-------- Data section --------

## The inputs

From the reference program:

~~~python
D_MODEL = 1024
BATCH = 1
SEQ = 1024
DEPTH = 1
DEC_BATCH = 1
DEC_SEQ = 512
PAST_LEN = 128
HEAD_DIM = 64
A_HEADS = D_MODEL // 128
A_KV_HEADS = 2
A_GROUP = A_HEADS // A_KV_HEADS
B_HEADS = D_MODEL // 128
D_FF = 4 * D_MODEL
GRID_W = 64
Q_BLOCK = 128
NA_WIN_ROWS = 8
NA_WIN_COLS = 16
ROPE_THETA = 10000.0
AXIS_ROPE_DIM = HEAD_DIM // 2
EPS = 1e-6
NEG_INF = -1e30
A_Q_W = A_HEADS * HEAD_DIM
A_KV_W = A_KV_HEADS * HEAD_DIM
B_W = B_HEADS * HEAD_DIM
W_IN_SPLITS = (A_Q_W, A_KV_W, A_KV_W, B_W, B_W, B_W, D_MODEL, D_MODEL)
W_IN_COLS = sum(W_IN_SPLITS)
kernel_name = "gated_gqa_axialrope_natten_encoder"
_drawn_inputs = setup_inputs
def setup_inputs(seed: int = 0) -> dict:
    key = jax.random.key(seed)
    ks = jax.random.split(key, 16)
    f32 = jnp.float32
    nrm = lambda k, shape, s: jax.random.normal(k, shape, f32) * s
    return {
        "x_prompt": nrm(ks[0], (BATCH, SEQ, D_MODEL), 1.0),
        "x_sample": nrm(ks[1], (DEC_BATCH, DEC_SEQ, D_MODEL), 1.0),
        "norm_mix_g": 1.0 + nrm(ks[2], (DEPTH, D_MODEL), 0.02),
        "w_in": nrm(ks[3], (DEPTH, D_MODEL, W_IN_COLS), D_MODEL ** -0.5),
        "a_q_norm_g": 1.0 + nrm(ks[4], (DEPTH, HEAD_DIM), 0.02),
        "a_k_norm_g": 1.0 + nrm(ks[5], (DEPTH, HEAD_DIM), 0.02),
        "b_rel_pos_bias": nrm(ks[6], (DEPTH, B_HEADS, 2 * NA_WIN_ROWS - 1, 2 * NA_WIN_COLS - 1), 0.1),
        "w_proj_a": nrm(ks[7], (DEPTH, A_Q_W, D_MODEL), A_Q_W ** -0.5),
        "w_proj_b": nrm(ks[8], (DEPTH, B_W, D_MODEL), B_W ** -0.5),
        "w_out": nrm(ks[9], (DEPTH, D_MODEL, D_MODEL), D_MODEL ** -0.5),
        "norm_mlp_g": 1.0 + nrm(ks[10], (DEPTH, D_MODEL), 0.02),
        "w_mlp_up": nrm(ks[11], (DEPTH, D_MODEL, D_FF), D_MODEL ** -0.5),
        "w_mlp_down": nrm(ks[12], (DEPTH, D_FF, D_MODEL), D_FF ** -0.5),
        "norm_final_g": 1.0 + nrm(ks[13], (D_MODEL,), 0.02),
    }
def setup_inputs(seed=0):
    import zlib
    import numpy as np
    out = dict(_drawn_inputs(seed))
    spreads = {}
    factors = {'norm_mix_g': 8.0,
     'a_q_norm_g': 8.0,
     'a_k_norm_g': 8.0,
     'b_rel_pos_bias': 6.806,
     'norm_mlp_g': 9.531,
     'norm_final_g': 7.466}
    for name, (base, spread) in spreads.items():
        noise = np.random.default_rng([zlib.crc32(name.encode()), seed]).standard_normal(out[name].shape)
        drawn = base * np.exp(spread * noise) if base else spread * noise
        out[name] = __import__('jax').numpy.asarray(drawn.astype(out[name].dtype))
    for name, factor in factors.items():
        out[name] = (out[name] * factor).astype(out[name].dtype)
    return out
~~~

--------

Activity –
The full listing above should be returned exactly as supplied.

Answer to this task –
## The inputs

From the reference program:

~~~python
D_MODEL = 1024
BATCH = 1
SEQ = 1024
DEPTH = 1
DEC_BATCH = 1
DEC_SEQ = 512
PAST_LEN = 128
HEAD_DIM = 64
A_HEADS = D_MODEL // 128
A_KV_HEADS = 2
A_GROUP = A_HEADS // A_KV_HEADS
B_HEADS = D_MODEL // 128
D_FF = 4 * D_MODEL
GRID_W = 64
Q_BLOCK = 128
NA_WIN_ROWS = 8
NA_WIN_COLS = 16
ROPE_THETA = 10000.0
AXIS_ROPE_DIM = HEAD_DIM // 2
EPS = 1e-6
NEG_INF = -1e30
A_Q_W = A_HEADS * HEAD_DIM
A_KV_W = A_KV_HEADS * HEAD_DIM
B_W = B_HEADS * HEAD_DIM
W_IN_SPLITS = (A_Q_W, A_KV_W, A_KV_W, B_W, B_W, B_W, D_MODEL, D_MODEL)
W_IN_COLS = sum(W_IN_SPLITS)
kernel_name = "gated_gqa_axialrope_natten_encoder"
_drawn_inputs = setup_inputs
def setup_inputs(seed: int = 0) -> dict:
    key = jax.random.key(seed)
    ks = jax.random.split(key, 16)
    f32 = jnp.float32
    nrm = lambda k, shape, s: jax.random.normal(k, shape, f32) * s
    return {
        "x_prompt": nrm(ks[0], (BATCH, SEQ, D_MODEL), 1.0),
        "x_sample": nrm(ks[1], (DEC_BATCH, DEC_SEQ, D_MODEL), 1.0),
        "norm_mix_g": 1.0 + nrm(ks[2], (DEPTH, D_MODEL), 0.02),
        "w_in": nrm(ks[3], (DEPTH, D_MODEL, W_IN_COLS), D_MODEL ** -0.5),
        "a_q_norm_g": 1.0 + nrm(ks[4], (DEPTH, HEAD_DIM), 0.02),
        "a_k_norm_g": 1.0 + nrm(ks[5], (DEPTH, HEAD_DIM), 0.02),
        "b_rel_pos_bias": nrm(ks[6], (DEPTH, B_HEADS, 2 * NA_WIN_ROWS - 1, 2 * NA_WIN_COLS - 1), 0.1),
        "w_proj_a": nrm(ks[7], (DEPTH, A_Q_W, D_MODEL), A_Q_W ** -0.5),
        "w_proj_b": nrm(ks[8], (DEPTH, B_W, D_MODEL), B_W ** -0.5),
        "w_out": nrm(ks[9], (DEPTH, D_MODEL, D_MODEL), D_MODEL ** -0.5),
        "norm_mlp_g": 1.0 + nrm(ks[10], (DEPTH, D_MODEL), 0.02),
        "w_mlp_up": nrm(ks[11], (DEPTH, D_MODEL, D_FF), D_MODEL ** -0.5),
        "w_mlp_down": nrm(ks[12], (DEPTH, D_FF, D_MODEL), D_FF ** -0.5),
        "norm_final_g": 1.0 + nrm(ks[13], (D_MODEL,), 0.02),
    }
def setup_inputs(seed=0):
    import zlib
    import numpy as np
    out = dict(_drawn_inputs(seed))
    spreads = {}
    factors = {'norm_mix_g': 8.0,
     'a_q_norm_g': 8.0,
     'a_k_norm_g': 8.0,
     'b_rel_pos_bias': 6.806,
     'norm_mlp_g': 9.531,
     'norm_final_g': 7.466}
    for name, (base, spread) in spreads.items():
        noise = np.random.default_rng([zlib.crc32(name.encode()), seed]).standard_normal(out[name].shape)
        drawn = base * np.exp(spread * noise) if base else spread * noise
        out[name] = __import__('jax').numpy.asarray(drawn.astype(out[name].dtype))
    for name, factor in factors.items():
        out[name] = (out[name] * factor).astype(out[name].dtype)
    return out
~~~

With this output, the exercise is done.